#### Exercise goal
In the entries that follow, the first line to write out is the one containing "new PSUM tile", and the last is the one containing "new F32 [128,256]". Reproduce that stretch exactly, with nothing before or after it.
◇ ◇ ◇ ◇
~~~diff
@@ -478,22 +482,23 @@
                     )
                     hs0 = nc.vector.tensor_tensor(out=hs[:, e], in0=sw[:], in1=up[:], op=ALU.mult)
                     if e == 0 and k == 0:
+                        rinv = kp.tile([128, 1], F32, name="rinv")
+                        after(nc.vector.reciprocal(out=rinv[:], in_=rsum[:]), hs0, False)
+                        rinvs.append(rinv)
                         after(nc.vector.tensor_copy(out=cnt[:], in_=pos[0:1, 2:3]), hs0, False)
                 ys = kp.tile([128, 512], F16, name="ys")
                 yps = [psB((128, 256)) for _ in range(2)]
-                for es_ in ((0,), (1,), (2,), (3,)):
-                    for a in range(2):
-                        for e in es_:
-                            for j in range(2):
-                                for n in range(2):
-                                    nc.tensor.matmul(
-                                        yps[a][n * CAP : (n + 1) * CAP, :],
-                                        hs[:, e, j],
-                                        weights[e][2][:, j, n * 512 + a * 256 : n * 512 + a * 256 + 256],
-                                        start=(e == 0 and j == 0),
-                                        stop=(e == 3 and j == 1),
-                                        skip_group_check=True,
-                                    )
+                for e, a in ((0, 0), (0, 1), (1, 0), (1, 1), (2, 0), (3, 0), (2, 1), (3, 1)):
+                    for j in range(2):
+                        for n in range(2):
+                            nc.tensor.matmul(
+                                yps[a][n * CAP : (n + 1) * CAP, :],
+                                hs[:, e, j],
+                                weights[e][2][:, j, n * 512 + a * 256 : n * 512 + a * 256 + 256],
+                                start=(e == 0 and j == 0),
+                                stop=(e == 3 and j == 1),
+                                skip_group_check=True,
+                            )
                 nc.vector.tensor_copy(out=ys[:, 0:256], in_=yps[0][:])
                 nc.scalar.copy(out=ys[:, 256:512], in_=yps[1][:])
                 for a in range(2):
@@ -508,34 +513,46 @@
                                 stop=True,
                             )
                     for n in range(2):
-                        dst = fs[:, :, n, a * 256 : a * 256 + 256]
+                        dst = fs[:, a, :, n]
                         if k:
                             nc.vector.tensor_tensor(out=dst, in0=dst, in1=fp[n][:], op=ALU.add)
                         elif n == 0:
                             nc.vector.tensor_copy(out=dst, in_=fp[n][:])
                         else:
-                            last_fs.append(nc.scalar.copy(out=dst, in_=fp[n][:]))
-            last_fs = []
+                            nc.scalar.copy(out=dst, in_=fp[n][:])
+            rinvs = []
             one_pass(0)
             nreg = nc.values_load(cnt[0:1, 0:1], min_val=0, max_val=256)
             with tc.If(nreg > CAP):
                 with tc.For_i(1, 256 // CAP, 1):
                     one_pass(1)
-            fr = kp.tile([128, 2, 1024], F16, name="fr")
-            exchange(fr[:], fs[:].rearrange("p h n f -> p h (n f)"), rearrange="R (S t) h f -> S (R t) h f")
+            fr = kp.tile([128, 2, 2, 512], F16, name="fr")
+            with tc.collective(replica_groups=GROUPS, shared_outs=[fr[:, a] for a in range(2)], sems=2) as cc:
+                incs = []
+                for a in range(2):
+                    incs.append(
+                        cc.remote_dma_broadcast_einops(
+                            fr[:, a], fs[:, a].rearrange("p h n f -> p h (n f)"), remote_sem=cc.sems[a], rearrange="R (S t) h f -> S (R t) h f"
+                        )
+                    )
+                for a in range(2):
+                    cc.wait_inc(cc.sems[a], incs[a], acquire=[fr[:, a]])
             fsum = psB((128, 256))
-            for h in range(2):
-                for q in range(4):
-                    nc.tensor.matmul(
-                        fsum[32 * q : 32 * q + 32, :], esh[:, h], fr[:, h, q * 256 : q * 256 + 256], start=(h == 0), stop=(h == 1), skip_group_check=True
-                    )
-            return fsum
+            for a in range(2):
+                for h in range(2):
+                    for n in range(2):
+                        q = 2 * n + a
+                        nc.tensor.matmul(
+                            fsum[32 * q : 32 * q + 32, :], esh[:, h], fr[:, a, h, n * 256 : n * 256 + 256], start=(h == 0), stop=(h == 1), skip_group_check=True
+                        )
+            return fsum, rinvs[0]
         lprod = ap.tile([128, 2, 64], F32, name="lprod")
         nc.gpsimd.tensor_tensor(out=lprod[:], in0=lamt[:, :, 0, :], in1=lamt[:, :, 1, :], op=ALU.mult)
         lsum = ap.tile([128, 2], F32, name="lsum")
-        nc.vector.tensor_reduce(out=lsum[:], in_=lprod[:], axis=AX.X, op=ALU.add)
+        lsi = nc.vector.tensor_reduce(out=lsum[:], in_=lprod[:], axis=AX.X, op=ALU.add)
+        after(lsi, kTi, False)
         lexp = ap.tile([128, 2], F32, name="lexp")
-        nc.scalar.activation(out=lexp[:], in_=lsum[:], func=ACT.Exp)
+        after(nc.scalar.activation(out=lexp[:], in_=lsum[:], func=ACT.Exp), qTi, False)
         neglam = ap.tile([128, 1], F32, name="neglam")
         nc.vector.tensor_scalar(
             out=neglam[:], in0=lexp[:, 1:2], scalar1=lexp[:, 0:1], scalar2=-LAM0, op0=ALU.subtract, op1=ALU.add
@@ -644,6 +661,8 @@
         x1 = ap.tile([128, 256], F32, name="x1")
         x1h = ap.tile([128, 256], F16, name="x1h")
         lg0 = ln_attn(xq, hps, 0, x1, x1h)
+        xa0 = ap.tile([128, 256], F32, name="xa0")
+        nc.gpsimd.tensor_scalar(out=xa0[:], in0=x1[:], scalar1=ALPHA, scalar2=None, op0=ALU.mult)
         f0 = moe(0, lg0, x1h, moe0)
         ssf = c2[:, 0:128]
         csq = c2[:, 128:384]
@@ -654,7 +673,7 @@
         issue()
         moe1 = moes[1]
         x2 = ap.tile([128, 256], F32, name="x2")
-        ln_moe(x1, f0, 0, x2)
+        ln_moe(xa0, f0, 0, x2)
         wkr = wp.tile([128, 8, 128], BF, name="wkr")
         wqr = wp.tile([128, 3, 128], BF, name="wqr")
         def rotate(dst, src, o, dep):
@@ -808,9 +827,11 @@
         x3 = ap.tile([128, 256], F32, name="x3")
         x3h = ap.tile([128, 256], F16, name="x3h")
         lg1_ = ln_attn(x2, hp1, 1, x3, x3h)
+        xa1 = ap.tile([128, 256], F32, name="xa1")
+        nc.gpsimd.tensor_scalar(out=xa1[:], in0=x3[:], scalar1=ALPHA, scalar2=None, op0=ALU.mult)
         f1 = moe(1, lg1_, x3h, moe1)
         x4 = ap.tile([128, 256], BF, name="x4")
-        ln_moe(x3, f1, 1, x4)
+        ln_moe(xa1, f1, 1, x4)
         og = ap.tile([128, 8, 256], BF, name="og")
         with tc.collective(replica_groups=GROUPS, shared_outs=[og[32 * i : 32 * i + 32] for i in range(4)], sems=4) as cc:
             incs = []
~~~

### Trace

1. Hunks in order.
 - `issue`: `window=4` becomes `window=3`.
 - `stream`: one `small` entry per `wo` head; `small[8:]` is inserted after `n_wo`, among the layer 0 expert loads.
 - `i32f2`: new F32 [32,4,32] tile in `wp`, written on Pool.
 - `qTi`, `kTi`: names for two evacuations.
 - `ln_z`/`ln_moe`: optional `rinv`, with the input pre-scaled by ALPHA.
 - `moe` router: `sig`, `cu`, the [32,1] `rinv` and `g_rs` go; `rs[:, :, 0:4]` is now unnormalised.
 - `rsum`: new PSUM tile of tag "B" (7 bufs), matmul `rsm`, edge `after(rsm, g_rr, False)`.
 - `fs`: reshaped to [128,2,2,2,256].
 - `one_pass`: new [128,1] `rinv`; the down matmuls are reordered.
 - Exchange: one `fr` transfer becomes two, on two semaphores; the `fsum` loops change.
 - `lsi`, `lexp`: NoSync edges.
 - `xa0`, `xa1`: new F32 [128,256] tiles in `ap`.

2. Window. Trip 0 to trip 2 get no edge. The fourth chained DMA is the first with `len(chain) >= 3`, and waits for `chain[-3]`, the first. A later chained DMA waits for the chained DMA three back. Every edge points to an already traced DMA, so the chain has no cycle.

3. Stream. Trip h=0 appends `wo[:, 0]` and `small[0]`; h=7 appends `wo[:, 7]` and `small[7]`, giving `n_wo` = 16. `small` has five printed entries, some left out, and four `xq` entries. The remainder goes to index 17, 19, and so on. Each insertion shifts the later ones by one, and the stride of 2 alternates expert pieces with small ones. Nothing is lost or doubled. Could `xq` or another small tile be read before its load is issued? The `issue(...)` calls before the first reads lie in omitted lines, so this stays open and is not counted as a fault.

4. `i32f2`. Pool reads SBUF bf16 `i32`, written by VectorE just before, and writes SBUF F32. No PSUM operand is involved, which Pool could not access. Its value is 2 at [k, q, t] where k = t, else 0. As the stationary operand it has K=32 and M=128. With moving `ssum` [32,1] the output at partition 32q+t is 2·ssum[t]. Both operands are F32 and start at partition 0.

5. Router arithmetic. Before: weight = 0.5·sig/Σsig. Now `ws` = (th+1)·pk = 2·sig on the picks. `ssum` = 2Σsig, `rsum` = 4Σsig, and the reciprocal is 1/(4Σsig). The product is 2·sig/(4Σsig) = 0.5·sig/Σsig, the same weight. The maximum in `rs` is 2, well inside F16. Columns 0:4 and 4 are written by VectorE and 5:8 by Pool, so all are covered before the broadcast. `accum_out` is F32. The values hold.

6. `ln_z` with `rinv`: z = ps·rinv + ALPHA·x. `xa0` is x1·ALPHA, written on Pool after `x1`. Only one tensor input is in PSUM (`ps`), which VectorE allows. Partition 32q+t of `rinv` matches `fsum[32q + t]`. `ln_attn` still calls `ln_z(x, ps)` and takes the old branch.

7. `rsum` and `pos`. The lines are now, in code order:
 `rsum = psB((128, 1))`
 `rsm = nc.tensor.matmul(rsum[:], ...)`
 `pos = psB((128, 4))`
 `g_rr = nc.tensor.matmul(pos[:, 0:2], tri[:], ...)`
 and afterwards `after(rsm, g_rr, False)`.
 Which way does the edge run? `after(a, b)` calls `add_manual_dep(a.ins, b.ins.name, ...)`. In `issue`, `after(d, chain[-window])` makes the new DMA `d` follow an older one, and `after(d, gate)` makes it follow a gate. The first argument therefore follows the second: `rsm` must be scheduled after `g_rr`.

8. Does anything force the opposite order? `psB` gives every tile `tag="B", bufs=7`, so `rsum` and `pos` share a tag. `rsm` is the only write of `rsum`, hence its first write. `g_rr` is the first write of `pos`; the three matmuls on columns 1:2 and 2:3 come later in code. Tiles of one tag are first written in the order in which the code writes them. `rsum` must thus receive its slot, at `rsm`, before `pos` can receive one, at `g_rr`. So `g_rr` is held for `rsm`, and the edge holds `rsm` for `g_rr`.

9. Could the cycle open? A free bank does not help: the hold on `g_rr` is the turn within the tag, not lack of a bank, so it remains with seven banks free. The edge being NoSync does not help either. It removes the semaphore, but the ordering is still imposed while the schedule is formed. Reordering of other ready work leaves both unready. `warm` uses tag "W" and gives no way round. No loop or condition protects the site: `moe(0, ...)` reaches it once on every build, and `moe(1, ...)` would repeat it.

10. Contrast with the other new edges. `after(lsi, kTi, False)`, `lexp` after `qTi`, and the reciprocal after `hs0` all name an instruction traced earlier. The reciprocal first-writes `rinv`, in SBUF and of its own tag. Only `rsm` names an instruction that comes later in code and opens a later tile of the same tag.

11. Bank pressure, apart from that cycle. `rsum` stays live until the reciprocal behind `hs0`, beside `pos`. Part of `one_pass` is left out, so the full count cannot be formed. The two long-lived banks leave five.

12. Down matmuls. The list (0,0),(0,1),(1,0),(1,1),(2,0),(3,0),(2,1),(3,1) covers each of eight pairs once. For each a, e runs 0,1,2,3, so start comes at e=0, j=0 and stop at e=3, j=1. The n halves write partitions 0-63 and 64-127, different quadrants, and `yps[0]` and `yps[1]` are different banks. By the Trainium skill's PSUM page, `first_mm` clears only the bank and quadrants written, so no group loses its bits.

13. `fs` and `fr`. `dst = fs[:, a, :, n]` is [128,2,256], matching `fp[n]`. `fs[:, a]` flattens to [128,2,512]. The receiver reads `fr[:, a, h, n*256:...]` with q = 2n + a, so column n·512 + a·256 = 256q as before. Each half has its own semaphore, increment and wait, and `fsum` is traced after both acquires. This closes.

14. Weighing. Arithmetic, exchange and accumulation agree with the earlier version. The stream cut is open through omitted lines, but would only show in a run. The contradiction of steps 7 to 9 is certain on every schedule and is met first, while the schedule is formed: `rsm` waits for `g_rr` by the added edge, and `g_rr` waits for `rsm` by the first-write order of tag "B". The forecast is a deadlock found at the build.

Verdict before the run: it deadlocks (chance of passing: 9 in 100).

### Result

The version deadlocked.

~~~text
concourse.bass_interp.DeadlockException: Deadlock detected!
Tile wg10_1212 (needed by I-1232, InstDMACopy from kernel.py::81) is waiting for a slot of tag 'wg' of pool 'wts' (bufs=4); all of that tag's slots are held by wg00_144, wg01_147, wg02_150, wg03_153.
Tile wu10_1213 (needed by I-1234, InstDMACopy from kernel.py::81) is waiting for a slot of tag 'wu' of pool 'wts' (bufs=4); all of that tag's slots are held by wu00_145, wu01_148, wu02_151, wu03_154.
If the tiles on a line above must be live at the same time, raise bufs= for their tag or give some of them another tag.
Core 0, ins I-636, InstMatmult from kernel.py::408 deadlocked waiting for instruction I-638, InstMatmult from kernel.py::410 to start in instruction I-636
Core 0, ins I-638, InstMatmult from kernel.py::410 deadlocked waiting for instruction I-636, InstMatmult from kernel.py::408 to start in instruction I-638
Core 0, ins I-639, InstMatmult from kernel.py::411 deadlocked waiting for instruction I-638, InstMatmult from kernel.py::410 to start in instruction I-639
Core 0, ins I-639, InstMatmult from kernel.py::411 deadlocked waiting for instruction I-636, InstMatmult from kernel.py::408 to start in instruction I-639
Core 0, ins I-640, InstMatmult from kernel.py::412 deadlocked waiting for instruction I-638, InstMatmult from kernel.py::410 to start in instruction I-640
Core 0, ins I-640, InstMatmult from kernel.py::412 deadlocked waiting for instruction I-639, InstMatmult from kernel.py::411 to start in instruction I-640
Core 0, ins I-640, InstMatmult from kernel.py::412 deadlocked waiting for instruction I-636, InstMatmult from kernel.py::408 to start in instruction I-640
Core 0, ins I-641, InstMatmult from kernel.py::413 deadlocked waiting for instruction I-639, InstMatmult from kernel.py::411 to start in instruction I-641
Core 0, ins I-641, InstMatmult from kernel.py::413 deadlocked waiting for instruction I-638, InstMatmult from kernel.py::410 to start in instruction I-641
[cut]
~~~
◇ ◇ ◇ ◇
#### Written response
 - `rsum`: new PSUM tile of tag "B" (7 bufs), matmul `rsm`, edge `after(rsm, g_rr, False)`.
 - `fs`: reshaped to [128,2,2,2,256].
 - `one_pass`: new [128,1] `rinv`; the down matmuls are reordered.
 - Exchange: one `fr` transfer becomes two, on two semaphores; the `fsum` loops change.
 - `lsi`, `lexp`: NoSync edges.
 - `xa0`, `xa1`: new F32 [128,256] tiles in `ap`.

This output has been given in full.